- What you should do -
When copying the data, keep every line exactly the same.

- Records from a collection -
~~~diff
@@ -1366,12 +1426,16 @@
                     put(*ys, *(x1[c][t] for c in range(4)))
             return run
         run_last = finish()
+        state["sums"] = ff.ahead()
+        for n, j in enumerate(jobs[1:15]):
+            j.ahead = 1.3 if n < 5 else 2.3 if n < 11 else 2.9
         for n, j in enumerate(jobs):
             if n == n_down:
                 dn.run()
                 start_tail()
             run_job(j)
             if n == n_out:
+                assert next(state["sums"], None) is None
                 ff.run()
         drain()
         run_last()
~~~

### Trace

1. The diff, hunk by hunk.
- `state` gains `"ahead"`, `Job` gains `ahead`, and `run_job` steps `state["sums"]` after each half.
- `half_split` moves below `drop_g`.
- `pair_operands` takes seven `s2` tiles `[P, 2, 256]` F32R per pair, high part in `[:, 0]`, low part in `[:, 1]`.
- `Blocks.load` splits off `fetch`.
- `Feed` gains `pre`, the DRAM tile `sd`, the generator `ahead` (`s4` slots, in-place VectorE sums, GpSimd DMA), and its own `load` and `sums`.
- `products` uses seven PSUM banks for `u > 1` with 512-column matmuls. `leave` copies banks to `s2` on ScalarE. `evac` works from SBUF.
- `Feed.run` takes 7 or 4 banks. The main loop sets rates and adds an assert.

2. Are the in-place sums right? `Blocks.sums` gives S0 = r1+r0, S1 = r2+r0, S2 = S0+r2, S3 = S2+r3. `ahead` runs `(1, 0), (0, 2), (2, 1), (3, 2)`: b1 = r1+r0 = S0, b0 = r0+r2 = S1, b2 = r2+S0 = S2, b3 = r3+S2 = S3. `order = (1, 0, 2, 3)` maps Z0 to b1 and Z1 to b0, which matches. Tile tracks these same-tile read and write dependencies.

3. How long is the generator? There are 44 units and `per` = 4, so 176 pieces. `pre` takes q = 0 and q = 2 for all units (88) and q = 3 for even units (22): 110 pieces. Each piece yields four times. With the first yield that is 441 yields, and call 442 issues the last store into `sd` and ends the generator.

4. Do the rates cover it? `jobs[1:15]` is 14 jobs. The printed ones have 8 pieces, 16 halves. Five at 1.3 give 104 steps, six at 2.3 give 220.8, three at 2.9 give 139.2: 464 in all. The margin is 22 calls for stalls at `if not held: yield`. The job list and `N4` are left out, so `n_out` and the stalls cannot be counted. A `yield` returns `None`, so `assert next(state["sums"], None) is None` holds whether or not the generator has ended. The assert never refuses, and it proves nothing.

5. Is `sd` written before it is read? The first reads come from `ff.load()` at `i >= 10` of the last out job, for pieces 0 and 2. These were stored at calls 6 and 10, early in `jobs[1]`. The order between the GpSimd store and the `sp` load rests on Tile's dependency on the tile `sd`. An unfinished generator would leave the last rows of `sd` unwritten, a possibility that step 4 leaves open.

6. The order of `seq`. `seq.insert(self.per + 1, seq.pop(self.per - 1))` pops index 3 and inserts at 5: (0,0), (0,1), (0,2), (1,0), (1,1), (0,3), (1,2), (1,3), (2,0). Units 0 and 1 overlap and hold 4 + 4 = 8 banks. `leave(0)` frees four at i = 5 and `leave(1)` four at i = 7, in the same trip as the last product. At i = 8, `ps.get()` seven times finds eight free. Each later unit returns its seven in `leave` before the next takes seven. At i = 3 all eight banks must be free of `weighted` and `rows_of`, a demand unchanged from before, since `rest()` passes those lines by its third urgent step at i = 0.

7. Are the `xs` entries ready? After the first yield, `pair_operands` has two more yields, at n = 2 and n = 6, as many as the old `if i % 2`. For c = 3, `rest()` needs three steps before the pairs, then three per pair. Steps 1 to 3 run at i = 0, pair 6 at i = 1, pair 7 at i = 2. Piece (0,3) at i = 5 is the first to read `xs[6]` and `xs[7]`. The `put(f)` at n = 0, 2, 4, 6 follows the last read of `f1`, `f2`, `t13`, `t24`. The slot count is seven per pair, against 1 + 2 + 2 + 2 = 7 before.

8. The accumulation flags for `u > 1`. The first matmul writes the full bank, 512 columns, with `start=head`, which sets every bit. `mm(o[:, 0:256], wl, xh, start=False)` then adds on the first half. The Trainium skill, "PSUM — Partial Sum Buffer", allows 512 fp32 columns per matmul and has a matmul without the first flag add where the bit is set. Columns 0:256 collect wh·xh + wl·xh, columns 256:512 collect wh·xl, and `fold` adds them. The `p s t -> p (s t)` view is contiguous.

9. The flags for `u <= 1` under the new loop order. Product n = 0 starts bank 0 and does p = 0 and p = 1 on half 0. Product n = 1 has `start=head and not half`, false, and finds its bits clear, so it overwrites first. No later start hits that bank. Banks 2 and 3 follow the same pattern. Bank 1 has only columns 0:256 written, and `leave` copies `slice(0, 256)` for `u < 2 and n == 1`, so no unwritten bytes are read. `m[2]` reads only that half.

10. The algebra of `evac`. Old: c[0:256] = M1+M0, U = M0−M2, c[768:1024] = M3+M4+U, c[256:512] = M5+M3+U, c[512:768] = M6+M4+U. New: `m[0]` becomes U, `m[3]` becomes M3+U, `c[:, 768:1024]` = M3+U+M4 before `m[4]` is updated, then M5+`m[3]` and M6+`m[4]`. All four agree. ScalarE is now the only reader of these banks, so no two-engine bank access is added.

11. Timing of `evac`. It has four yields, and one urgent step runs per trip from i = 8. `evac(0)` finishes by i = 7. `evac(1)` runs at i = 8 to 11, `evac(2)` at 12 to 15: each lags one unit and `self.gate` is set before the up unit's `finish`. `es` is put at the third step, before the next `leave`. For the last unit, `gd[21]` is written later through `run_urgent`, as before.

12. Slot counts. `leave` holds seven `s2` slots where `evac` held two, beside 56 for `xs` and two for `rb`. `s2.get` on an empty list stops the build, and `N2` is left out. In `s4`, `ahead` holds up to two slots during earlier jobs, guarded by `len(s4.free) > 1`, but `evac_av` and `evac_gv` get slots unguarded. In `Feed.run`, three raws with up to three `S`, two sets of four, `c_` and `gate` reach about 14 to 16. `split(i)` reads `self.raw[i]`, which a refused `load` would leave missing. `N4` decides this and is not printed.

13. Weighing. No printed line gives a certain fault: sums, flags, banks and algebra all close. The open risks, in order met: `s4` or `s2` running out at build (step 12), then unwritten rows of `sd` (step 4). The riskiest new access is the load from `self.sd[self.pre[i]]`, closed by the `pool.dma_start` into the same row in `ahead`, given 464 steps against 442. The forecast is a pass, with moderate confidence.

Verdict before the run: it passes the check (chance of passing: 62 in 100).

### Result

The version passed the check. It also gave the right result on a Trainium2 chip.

- Exercise solution -
~~~diff
@@ -1366,12 +1426,16 @@
                     put(*ys, *(x1[c][t] for c in range(4)))
             return run
         run_last = finish()
+        state["sums"] = ff.ahead()
+        for n, j in enumerate(jobs[1:15]):
+            j.ahead = 1.3 if n < 5 else 2.3 if n < 11 else 2.9
         for n, j in enumerate(jobs):
             if n == n_down:
                 dn.run()
                 start_tail()
             run_job(j)
             if n == n_out:
+                assert next(state["sums"], None) is None
                 ff.run()
         drain()
         run_last()
~~~

### Trace

1. The diff, hunk by hunk.
- `state` gains `"ahead"`, `Job` gains `ahead`, and `run_job` steps `state["sums"]` after each half.
- `half_split` moves below `drop_g`.
- `pair_operands` takes seven `s2` tiles `[P, 2, 256]` F32R per pair, high part in `[:, 0]`, low part in `[:, 1]`.
- `Blocks.load` splits off `fetch`.
- `Feed` gains `pre`, the DRAM tile `sd`, the generator `ahead` (`s4` slots, in-place VectorE sums, GpSimd DMA), and its own `load` and `sums`.
- `products` uses seven PSUM banks for `u > 1` with 512-column matmuls. `leave` copies banks to `s2` on ScalarE. `evac` works from SBUF.
- `Feed.run` takes 7 or 4 banks. The main loop sets rates and adds an assert.

2. Are the in-place sums right? `Blocks.sums` gives S0 = r1+r0, S1 = r2+r0, S2 = S0+r2, S3 = S2+r3. `ahead` runs `(1, 0), (0, 2), (2, 1), (3, 2)`: b1 = r1+r0 = S0, b0 = r0+r2 = S1, b2 = r2+S0 = S2, b3 = r3+S2 = S3. `order = (1, 0, 2, 3)` maps Z0 to b1 and Z1 to b0, which matches. Tile tracks these same-tile read and write dependencies.

3. How long is the generator? There are 44 units and `per` = 4, so 176 pieces. `pre` takes q = 0 and q = 2 for all units (88) and q = 3 for even units (22): 110 pieces. Each piece yields four times. With the first yield that is 441 yields, and call 442 issues the last store into `sd` and ends the generator.

4. Do the rates cover it? `jobs[1:15]` is 14 jobs. The printed ones have 8 pieces, 16 halves. Five at 1.3 give 104 steps, six at 2.3 give 220.8, three at 2.9 give 139.2: 464 in all. The margin is 22 calls for stalls at `if not held: yield`. The job list and `N4` are left out, so `n_out` and the stalls cannot be counted. A `yield` returns `None`, so `assert next(state["sums"], None) is None` holds whether or not the generator has ended. The assert never refuses, and it proves nothing.

5. Is `sd` written before it is read? The first reads come from `ff.load()` at `i >= 10` of the last out job, for pieces 0 and 2. These were stored at calls 6 and 10, early in `jobs[1]`. The order between the GpSimd store and the `sp` load rests on Tile's dependency on the tile `sd`. An unfinished generator would leave the last rows of `sd` unwritten, a possibility that step 4 leaves open.

6. The order of `seq`. `seq.insert(self.per + 1, seq.pop(self.per - 1))` pops index 3 and inserts at 5: (0,0), (0,1), (0,2), (1,0), (1,1), (0,3), (1,2), (1,3), (2,0). Units 0 and 1 overlap and hold 4 + 4 = 8 banks. `leave(0)` frees four at i = 5 and `leave(1)` four at i = 7, in the same trip as the last product. At i = 8, `ps.get()` seven times finds eight free. Each later unit returns its seven in `leave` before the next takes seven. At i = 3 all eight banks must be free of `weighted` and `rows_of`, a demand unchanged from before, since `rest()` passes those lines by its third urgent step at i = 0.

7. Are the `xs` entries ready? After the first yield, `pair_operands` has two more yields, at n = 2 and n = 6, as many as the old `if i % 2`. For c = 3, `rest()` needs three steps before the pairs, then three per pair. Steps 1 to 3 run at i = 0, pair 6 at i = 1, pair 7 at i = 2. Piece (0,3) at i = 5 is the first to read `xs[6]` and `xs[7]`. The `put(f)` at n = 0, 2, 4, 6 follows the last read of `f1`, `f2`, `t13`, `t24`. The slot count is seven per pair, against 1 + 2 + 2 + 2 = 7 before.

8. The accumulation flags for `u > 1`. The first matmul writes the full bank, 512 columns, with `start=head`, which sets every bit. `mm(o[:, 0:256], wl, xh, start=False)` then adds on the first half. The Trainium skill, "PSUM — Partial Sum Buffer", allows 512 fp32 columns per matmul and has a matmul without the first flag add where the bit is set. Columns 0:256 collect wh·xh + wl·xh, columns 256:512 collect wh·xl, and `fold` adds them. The `p s t -> p (s t)` view is contiguous.

9. The flags for `u <= 1` under the new loop order. Product n = 0 starts bank 0 and does p = 0 and p = 1 on half 0. Product n = 1 has `start=head and not half`, false, and finds its bits clear, so it overwrites first. No later start hits that bank. Banks 2 and 3 follow the same pattern. Bank 1 has only columns 0:256 written, and `leave` copies `slice(0, 256)` for `u < 2 and n == 1`, so no unwritten bytes are read. `m[2]` reads only that half.

10. The algebra of `evac`. Old: c[0:256] = M1+M0, U = M0−M2, c[768:1024] = M3+M4+U, c[256:512] = M5+M3+U, c[512:768] = M6+M4+U. New: `m[0]` becomes U, `m[3]` becomes M3+U, `c[:, 768:1024]` = M3+U+M4 before `m[4]` is updated, then M5+`m[3]` and M6+`m[4]`. All four agree. ScalarE is now the only reader of these banks, so no two-engine bank access is added.

11. Timing of `evac`. It has four yields, and one urgent step runs per trip from i = 8. `evac(0)` finishes by i = 7. `evac(1)` runs at i = 8 to 11, `evac(2)` at 12 to 15: each lags one unit and `self.gate` is set before the up unit's `finish`. `es` is put at the third step, before the next `leave`. For the last unit, `gd[21]` is written later through `run_urgent`, as before.

12. Slot counts. `leave` holds seven `s2` slots where `evac` held two, beside 56 for `xs` and two for `rb`. `s2.get` on an empty list stops the build, and `N2` is left out. In `s4`, `ahead` holds up to two slots during earlier jobs, guarded by `len(s4.free) > 1`, but `evac_av` and `evac_gv` get slots unguarded. In `Feed.run`, three raws with up to three `S`, two sets of four, `c_` and `gate` reach about 14 to 16. `split(i)` reads `self.raw[i]`, which a refused `load` would leave missing. `N4` decides this and is not printed.

13. Weighing. No printed line gives a certain fault: sums, flags, banks and algebra all close. The open risks, in order met: `s4` or `s2` running out at build (step 12), then unwritten rows of `sd` (step 4). The riskiest new access is the load from `self.sd[self.pre[i]]`, closed by the `pool.dma_start` into the same row in `ahead`, given 464 steps against 442. The forecast is a pass, with moderate confidence.

Verdict before the run: it passes the check (chance of passing: 62 in 100).

### Result

The version passed the check. It also gave the right result on a Trainium2 chip.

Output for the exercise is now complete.